:: To do ::
Using the data below, copy each line that includes the word "once".

────

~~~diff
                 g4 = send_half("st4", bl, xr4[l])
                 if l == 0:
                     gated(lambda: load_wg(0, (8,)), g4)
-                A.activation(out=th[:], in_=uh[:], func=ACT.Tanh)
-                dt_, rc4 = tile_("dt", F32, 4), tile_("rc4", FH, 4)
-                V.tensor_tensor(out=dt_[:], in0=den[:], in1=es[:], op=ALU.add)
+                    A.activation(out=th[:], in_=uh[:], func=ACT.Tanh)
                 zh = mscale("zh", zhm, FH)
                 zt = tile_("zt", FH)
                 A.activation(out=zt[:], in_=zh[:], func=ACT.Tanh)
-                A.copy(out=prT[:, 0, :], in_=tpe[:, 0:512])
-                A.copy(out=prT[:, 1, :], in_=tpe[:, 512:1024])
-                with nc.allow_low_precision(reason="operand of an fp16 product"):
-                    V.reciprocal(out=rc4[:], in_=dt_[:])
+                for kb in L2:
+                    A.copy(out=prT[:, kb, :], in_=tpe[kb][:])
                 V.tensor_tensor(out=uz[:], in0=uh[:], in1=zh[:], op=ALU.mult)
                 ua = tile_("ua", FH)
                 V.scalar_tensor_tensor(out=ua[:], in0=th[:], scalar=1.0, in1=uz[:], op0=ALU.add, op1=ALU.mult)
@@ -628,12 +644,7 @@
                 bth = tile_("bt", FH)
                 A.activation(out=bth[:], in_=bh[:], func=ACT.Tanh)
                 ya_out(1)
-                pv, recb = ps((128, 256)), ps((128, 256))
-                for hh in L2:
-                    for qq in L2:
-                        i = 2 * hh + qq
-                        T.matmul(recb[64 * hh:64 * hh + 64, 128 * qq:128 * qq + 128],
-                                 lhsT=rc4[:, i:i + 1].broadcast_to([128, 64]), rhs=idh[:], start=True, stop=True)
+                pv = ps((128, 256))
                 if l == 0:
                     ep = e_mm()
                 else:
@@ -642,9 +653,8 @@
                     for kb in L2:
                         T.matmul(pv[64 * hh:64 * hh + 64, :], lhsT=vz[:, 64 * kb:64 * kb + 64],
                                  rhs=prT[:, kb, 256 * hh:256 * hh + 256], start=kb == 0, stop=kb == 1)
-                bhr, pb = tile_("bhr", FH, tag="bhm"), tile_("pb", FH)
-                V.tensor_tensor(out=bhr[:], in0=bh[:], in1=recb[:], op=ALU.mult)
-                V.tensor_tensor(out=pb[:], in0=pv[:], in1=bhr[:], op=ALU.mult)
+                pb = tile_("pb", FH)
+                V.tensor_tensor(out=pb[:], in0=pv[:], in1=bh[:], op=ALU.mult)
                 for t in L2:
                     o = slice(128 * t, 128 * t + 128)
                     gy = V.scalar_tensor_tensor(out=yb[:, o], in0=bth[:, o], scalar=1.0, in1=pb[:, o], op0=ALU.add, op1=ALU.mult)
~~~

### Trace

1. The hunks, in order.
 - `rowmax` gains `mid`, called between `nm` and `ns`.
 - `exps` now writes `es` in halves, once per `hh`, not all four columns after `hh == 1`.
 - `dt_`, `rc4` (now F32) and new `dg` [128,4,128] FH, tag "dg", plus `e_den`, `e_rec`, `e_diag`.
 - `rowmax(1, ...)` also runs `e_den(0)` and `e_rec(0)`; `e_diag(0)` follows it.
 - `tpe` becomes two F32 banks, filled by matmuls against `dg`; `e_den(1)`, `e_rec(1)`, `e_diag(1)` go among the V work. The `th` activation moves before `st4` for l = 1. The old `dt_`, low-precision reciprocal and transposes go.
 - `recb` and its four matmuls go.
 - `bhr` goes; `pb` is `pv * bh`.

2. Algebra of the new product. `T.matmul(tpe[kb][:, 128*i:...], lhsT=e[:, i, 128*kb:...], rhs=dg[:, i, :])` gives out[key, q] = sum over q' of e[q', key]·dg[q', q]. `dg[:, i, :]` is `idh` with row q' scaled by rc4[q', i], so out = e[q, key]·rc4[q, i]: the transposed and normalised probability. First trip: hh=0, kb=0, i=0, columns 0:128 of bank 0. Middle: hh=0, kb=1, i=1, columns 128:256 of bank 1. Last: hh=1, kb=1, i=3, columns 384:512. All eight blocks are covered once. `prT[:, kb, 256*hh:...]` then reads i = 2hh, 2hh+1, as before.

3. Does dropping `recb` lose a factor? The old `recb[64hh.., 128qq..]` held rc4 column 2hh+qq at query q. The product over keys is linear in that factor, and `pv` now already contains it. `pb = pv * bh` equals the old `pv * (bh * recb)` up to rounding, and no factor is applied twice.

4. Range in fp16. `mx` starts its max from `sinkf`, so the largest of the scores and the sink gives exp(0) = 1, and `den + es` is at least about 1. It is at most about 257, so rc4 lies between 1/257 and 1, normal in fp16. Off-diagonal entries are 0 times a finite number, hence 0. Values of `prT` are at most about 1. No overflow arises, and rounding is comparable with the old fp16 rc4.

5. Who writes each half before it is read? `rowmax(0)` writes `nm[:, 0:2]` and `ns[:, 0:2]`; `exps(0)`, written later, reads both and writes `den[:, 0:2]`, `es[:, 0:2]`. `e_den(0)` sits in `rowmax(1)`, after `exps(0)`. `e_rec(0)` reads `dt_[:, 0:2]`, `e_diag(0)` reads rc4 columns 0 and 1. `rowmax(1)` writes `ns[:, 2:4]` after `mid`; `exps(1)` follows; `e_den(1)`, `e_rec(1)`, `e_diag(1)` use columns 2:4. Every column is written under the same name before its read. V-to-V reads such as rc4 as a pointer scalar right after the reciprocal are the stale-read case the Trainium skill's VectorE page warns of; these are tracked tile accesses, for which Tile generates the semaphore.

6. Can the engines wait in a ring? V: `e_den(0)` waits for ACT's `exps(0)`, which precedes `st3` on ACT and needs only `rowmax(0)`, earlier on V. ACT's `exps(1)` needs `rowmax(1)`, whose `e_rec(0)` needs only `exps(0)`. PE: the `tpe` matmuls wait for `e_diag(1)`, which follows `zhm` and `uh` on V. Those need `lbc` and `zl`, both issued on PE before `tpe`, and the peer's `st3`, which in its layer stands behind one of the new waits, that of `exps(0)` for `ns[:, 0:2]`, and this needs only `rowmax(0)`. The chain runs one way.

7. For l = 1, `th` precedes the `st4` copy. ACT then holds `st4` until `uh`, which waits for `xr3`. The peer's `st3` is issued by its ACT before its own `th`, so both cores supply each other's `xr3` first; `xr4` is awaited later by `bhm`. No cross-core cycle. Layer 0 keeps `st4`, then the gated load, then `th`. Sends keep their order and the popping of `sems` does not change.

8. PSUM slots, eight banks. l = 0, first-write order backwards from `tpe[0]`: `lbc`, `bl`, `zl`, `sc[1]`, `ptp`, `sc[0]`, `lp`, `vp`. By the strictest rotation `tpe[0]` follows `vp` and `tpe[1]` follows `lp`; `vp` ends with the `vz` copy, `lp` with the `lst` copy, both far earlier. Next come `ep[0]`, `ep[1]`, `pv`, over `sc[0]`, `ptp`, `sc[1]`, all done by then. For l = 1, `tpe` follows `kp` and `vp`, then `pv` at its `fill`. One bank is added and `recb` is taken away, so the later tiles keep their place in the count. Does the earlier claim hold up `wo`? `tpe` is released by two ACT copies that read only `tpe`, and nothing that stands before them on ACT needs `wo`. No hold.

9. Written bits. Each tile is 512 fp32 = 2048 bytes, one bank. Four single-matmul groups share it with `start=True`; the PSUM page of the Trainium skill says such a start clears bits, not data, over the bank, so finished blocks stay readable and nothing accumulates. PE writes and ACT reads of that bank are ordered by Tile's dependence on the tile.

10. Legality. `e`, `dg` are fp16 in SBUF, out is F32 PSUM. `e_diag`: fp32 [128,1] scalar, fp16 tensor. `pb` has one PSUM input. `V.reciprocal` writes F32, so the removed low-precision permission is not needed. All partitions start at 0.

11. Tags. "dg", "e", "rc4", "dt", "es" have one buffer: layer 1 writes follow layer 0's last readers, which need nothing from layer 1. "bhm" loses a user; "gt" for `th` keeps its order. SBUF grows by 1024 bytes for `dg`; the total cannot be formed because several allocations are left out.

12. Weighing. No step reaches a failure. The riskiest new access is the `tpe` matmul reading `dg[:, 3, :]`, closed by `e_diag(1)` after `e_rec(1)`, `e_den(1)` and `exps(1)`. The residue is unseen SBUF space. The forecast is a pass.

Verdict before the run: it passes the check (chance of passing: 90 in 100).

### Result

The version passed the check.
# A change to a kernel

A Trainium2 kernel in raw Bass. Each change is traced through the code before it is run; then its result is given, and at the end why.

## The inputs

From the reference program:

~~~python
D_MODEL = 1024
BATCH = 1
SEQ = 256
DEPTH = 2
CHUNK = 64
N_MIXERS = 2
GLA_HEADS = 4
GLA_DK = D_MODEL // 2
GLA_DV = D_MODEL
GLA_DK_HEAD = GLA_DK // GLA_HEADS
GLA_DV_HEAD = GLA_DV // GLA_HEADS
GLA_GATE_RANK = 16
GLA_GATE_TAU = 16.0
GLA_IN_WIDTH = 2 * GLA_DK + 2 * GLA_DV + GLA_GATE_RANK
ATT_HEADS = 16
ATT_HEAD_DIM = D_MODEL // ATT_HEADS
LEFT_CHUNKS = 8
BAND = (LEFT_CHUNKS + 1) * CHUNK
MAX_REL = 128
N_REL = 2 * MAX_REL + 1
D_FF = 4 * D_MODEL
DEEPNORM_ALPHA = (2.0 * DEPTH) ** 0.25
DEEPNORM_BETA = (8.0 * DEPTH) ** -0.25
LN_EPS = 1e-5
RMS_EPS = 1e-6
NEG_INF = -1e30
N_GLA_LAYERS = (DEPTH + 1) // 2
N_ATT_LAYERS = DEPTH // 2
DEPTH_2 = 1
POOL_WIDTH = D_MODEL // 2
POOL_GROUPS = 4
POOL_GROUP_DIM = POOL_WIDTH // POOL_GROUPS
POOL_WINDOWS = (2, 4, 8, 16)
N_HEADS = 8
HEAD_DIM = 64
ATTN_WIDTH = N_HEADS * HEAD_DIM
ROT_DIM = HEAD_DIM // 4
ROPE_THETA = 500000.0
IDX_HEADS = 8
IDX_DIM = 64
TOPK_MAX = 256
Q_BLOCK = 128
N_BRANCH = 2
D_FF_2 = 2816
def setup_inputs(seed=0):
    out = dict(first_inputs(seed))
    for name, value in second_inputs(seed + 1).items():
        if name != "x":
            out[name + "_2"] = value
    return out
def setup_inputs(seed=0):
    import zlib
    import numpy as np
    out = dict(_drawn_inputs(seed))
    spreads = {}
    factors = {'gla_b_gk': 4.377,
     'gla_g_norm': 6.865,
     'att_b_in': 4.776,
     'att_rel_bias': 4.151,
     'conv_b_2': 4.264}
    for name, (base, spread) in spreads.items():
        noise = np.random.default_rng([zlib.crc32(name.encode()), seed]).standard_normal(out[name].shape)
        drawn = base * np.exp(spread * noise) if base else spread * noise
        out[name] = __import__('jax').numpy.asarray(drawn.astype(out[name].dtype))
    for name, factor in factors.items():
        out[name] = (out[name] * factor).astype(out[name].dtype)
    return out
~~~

────

:: Answer to this problem ::
 - `exps` now writes `es` in halves, once per `hh`, not all four columns after `hh == 1`.
2. Algebra of the new product. `T.matmul(tpe[kb][:, 128*i:...], lhsT=e[:, i, 128*kb:...], rhs=dg[:, i, :])` gives out[key, q] = sum over q' of e[q', key]·dg[q', q]. `dg[:, i, :]` is `idh` with row q' scaled by rc4[q', i], so out = e[q, key]·rc4[q, i]: the transposed and normalised probability. First trip: hh=0, kb=0, i=0, columns 0:128 of bank 0. Middle: hh=0, kb=1, i=1, columns 128:256 of bank 1. Last: hh=1, kb=1, i=3, columns 384:512. All eight blocks are covered once. `prT[:, kb, 256*hh:...]` then reads i = 2hh, 2hh+1, as before.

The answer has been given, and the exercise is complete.